Source records
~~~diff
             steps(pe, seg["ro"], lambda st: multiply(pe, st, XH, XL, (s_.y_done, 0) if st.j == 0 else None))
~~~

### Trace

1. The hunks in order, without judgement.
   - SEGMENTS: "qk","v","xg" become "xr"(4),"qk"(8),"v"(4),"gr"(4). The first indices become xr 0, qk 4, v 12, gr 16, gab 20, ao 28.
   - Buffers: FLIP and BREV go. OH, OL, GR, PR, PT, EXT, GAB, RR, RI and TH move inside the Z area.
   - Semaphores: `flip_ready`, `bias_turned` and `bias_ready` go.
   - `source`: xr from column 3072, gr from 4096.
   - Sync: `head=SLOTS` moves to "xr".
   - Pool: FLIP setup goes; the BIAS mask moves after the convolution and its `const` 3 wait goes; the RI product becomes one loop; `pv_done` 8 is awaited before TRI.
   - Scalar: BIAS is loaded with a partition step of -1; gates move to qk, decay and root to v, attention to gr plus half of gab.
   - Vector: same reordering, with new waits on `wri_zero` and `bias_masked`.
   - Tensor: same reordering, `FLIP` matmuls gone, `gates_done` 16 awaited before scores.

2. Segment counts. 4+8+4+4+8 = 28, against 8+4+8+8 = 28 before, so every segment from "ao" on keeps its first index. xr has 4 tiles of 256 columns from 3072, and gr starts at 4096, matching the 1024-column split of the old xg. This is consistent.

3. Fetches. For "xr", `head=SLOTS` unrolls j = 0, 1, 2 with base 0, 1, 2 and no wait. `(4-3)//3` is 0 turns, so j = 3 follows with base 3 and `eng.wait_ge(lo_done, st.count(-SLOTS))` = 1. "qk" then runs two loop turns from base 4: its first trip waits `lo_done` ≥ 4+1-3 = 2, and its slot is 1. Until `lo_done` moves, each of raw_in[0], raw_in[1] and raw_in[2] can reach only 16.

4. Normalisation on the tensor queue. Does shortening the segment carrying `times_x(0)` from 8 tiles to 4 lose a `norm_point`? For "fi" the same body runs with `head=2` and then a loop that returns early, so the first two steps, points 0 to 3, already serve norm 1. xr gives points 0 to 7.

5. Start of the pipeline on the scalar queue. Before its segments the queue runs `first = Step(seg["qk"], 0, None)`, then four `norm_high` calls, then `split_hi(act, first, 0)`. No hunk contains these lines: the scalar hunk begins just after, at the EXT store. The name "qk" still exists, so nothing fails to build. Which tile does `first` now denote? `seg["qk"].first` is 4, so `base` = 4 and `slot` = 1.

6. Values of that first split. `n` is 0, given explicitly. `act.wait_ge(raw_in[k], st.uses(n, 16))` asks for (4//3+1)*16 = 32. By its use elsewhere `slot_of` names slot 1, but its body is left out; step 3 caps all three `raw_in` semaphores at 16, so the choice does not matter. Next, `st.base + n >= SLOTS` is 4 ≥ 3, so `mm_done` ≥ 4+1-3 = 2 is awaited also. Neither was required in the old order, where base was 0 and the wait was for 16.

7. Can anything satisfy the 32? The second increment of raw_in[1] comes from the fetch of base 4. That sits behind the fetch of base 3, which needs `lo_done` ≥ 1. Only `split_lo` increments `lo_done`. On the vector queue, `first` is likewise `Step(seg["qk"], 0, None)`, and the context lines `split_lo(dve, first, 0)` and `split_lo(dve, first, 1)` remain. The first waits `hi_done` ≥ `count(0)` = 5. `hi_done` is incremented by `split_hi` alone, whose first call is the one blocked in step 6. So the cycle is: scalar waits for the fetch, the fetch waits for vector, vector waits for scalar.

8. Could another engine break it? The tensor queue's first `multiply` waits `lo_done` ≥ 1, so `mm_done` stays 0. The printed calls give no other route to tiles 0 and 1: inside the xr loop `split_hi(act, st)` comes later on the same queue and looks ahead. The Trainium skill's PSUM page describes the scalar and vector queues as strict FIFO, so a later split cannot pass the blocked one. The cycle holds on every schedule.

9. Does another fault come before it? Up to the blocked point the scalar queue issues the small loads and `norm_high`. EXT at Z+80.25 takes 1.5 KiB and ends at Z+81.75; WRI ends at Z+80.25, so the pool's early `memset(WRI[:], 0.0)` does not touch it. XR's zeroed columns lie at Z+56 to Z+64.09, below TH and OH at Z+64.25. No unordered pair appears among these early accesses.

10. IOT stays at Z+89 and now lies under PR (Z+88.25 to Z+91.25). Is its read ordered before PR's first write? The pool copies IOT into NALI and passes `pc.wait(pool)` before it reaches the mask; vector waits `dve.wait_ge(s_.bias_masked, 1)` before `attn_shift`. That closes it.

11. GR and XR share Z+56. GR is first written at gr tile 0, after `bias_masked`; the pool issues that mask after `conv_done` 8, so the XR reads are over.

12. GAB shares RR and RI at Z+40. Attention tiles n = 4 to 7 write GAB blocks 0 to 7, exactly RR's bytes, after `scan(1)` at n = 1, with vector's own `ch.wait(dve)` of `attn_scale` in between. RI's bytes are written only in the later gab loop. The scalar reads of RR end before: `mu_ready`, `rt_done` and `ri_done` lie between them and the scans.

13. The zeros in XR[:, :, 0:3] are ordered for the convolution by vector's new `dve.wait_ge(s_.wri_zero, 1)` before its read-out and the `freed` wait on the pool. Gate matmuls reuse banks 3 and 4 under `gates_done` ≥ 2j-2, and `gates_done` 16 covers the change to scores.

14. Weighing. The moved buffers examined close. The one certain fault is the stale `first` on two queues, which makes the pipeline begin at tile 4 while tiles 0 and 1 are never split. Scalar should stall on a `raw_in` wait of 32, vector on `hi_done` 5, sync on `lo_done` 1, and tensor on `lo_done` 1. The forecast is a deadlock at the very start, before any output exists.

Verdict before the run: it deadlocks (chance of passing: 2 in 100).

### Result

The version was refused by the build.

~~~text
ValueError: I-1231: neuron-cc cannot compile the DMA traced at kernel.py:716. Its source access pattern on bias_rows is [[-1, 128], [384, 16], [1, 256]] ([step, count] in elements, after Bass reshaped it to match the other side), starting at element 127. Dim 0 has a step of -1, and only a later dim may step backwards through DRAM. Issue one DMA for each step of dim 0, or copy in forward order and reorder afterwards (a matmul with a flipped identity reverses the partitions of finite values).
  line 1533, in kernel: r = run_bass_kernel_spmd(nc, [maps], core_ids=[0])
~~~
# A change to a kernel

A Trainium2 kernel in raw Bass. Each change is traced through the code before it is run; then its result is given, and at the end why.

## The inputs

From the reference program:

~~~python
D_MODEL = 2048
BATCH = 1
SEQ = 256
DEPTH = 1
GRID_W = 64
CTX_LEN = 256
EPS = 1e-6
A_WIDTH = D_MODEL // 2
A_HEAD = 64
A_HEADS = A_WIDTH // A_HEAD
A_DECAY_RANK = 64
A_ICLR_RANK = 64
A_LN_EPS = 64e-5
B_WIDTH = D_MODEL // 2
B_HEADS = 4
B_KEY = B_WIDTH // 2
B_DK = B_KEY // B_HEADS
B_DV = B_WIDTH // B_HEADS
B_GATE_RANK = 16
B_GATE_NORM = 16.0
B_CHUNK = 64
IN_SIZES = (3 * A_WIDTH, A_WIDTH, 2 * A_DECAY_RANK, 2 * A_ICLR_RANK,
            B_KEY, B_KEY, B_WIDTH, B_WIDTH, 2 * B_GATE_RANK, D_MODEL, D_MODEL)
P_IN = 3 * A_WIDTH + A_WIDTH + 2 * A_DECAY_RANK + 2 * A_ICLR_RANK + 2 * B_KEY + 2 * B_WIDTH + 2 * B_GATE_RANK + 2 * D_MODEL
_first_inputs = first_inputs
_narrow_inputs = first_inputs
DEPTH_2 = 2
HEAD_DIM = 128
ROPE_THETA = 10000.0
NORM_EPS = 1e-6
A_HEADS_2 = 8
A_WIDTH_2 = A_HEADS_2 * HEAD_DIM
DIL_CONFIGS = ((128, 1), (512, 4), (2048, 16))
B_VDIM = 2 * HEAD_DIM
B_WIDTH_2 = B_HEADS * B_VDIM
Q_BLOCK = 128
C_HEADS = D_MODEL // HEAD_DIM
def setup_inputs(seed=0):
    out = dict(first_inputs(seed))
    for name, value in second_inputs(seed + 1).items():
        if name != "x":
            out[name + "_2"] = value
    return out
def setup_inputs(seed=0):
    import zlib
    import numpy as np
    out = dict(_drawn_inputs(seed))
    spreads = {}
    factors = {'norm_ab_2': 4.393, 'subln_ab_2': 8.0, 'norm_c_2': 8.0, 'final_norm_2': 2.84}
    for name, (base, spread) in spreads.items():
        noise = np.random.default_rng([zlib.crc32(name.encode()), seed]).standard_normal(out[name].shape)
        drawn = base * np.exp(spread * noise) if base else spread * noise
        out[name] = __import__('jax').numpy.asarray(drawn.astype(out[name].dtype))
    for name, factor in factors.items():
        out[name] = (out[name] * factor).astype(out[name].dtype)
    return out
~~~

- **WORK TO COMPLETE**
If a line falls between the first line of the entries and the line containing "gab 20, ao 28.", or is one of those two, restate it word for word; leave all other lines out.

- **ANSWER TO THE EXERCISE**
~~~diff
             steps(pe, seg["ro"], lambda st: multiply(pe, st, XH, XL, (s_.y_done, 0) if st.j == 0 else None))
~~~

### Trace

1. The hunks in order, without judgement.
   - SEGMENTS: "qk","v","xg" become "xr"(4),"qk"(8),"v"(4),"gr"(4). The first indices become xr 0, qk 4, v 12, gr 16, gab 20, ao 28.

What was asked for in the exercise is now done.